[Records contained in a dataset]
+===+
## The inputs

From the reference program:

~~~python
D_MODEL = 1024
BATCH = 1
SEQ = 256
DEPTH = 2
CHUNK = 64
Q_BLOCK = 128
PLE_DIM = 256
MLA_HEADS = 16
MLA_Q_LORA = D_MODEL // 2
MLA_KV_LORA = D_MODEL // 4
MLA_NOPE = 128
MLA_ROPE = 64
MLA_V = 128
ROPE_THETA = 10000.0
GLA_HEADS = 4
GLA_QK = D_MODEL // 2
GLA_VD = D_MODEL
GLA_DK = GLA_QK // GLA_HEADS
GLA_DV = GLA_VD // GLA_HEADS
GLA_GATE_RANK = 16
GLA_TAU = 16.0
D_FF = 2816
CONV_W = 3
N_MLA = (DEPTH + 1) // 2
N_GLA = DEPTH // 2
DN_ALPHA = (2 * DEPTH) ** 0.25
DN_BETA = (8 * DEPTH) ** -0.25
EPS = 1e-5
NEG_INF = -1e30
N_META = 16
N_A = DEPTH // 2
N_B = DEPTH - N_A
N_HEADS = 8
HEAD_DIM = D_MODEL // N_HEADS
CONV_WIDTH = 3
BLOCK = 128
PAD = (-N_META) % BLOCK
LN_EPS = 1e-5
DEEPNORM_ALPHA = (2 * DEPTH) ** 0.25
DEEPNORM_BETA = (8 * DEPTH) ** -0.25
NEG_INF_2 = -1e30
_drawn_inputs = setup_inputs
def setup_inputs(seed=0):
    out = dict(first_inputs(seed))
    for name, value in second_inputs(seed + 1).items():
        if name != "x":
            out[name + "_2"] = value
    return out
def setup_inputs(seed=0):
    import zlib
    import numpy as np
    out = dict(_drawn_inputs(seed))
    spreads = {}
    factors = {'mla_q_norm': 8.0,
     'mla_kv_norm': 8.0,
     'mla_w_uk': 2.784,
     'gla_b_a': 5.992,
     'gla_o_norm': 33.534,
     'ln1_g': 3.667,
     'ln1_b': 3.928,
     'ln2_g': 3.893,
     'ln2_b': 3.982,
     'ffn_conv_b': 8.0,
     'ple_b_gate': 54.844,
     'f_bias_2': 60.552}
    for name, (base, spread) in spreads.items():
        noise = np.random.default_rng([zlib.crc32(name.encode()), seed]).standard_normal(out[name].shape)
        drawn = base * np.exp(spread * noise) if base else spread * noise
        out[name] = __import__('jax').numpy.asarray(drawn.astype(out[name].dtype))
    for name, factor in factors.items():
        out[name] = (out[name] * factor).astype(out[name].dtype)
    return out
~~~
+===+
- Your objective:
Filter the records above for lines containing the word "dict", and copy those lines.

- Answer to the problem:
    out = dict(first_inputs(seed))
    out = dict(_drawn_inputs(seed))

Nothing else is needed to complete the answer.